Data to process:
::::

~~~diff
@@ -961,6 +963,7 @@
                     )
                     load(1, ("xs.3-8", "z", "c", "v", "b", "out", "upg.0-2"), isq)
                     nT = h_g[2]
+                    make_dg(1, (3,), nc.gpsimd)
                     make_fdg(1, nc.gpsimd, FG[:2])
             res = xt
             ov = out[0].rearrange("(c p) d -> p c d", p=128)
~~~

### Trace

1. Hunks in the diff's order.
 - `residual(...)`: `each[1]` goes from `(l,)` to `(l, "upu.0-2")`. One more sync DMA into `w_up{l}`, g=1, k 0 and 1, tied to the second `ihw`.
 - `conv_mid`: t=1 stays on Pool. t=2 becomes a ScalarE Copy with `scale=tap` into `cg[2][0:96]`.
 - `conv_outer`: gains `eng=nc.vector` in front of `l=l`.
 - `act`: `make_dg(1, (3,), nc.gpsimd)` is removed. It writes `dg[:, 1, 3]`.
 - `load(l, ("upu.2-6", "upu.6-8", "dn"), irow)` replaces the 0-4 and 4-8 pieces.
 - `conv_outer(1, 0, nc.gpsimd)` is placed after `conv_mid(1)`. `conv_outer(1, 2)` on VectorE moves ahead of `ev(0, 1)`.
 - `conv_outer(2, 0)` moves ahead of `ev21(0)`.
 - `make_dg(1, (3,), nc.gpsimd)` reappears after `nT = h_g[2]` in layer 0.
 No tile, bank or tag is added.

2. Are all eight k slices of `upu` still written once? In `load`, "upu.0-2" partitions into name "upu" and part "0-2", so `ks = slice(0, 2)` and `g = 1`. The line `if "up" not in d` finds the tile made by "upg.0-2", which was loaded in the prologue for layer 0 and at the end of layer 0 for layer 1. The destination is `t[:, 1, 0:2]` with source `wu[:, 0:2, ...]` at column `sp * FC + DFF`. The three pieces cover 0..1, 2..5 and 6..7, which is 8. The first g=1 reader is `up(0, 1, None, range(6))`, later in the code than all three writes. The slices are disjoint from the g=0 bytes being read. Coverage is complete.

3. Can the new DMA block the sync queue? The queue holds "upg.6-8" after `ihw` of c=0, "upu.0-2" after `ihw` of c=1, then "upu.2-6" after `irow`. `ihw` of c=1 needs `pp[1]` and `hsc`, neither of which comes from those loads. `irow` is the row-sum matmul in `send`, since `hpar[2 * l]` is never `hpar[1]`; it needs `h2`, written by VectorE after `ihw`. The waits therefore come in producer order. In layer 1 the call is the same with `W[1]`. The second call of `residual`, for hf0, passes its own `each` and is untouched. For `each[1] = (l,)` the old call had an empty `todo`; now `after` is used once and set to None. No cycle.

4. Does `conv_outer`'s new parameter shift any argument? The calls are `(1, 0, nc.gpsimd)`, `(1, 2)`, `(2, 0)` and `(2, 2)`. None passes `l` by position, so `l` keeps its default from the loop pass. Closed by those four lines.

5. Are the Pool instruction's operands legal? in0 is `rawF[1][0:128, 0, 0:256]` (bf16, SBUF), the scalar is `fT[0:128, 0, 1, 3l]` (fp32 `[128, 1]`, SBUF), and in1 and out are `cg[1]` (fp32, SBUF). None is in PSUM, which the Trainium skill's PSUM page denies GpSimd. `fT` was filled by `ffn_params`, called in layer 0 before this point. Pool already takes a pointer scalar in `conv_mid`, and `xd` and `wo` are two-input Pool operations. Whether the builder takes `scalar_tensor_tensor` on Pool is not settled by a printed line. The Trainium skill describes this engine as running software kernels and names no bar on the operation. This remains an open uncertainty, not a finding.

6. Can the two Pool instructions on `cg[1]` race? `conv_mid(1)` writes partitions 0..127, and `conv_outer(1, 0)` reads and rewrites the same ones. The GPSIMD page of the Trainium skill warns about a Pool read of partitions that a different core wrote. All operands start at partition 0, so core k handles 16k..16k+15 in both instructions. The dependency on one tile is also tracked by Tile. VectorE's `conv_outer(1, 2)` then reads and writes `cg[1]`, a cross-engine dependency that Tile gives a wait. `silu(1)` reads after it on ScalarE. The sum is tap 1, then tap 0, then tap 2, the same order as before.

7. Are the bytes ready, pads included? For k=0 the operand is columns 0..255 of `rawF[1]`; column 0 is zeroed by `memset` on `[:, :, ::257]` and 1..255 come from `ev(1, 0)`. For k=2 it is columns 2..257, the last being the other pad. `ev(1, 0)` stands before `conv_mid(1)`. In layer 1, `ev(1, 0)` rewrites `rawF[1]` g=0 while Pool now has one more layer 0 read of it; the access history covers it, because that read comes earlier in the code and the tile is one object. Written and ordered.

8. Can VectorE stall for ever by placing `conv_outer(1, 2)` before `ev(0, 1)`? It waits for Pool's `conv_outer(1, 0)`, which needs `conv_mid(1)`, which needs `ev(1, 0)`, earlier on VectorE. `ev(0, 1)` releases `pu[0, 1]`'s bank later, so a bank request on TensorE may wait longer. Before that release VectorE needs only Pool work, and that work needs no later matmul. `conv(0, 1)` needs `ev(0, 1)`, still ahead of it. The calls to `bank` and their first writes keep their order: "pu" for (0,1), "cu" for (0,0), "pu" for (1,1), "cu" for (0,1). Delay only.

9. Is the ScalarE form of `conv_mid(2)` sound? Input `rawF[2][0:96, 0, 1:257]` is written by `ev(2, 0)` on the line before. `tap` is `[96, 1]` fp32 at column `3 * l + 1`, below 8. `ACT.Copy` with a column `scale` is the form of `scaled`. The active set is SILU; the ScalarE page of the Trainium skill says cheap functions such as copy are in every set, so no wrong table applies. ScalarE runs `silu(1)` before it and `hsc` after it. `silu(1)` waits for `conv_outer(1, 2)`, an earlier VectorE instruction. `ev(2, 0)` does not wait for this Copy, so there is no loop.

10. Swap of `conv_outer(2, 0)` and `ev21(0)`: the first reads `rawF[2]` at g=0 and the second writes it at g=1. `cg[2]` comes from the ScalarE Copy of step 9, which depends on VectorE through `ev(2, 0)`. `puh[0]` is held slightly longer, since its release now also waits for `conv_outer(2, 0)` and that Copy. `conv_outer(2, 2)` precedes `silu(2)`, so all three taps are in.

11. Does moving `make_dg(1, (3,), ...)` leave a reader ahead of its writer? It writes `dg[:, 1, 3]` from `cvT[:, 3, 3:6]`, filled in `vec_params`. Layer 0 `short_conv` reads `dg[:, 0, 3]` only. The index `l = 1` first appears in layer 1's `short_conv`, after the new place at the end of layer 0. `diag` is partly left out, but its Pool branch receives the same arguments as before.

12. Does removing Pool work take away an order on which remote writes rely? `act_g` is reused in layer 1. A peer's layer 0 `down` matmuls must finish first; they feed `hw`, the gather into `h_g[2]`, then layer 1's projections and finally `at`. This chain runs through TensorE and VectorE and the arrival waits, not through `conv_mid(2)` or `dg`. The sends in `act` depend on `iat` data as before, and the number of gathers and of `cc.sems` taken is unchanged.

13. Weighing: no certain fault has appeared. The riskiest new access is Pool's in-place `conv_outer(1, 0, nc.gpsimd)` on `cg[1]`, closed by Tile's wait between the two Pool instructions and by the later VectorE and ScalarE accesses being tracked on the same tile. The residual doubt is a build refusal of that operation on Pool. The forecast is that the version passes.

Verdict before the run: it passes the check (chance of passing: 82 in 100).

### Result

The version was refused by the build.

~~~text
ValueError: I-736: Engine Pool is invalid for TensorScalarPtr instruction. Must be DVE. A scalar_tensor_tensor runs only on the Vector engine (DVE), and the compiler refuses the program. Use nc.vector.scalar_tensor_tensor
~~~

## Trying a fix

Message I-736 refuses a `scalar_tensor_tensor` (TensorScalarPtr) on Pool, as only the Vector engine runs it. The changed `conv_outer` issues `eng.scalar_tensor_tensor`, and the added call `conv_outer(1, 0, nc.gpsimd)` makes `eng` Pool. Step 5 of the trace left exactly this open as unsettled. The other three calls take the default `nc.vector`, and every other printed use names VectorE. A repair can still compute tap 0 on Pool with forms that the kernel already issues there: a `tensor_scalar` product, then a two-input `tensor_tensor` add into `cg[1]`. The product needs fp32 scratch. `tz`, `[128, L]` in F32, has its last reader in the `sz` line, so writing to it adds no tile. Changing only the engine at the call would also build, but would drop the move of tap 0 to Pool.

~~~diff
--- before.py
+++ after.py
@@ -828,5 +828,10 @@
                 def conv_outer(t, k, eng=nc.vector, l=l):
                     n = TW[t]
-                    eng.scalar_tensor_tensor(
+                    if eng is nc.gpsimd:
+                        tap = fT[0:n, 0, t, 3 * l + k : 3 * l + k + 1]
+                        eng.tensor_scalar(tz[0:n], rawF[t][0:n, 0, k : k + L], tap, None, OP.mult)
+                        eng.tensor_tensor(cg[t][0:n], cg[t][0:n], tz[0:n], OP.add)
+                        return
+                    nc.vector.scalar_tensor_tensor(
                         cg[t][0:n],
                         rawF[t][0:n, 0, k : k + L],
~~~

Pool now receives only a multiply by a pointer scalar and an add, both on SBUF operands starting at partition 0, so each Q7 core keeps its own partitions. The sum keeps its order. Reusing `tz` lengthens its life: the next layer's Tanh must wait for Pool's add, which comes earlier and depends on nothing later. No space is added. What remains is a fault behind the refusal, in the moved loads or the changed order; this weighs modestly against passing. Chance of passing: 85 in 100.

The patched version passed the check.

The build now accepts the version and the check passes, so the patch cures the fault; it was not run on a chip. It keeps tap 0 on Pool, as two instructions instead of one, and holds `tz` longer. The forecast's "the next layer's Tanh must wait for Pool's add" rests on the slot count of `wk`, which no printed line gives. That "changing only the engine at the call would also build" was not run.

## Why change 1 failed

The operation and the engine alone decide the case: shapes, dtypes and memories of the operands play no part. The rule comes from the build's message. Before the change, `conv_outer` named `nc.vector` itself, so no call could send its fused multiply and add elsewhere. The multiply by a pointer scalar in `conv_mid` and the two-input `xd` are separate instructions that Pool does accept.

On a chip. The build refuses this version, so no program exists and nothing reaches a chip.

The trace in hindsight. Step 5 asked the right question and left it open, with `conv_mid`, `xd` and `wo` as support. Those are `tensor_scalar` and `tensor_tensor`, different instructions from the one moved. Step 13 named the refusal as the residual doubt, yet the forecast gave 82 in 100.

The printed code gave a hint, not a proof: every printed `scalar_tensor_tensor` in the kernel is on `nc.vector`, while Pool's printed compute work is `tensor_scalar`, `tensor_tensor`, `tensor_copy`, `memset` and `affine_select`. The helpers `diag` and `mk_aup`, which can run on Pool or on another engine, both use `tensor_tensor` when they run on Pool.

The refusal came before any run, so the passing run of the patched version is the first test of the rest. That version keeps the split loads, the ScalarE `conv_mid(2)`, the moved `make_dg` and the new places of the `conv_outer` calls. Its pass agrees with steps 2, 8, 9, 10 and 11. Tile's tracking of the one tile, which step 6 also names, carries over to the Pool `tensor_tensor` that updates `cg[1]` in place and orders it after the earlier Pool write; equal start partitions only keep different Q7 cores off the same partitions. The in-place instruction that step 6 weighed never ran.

::::

Exercise: Return nothing but the lines from the first line of the listing through the line with "is removed. It", please, keeping every one of them unchanged.

Answer:
~~~diff
@@ -961,6 +963,7 @@
                     )
                     load(1, ("xs.3-8", "z", "c", "v", "b", "out", "upg.0-2"), isq)
                     nT = h_g[2]
+                    make_dg(1, (3,), nc.gpsimd)
                     make_fdg(1, nc.gpsimd, FG[:2])
             res = xt
             ov = out[0].rearrange("(c p) d -> p c d", p=128)
~~~

### Trace

1. Hunks in the diff's order.
 - `residual(...)`: `each[1]` goes from `(l,)` to `(l, "upu.0-2")`. One more sync DMA into `w_up{l}`, g=1, k 0 and 1, tied to the second `ihw`.
 - `conv_mid`: t=1 stays on Pool. t=2 becomes a ScalarE Copy with `scale=tap` into `cg[2][0:96]`.
 - `conv_outer`: gains `eng=nc.vector` in front of `l=l`.
 - `act`: `make_dg(1, (3,), nc.gpsimd)` is removed. It writes `dg[:, 1, 3]`.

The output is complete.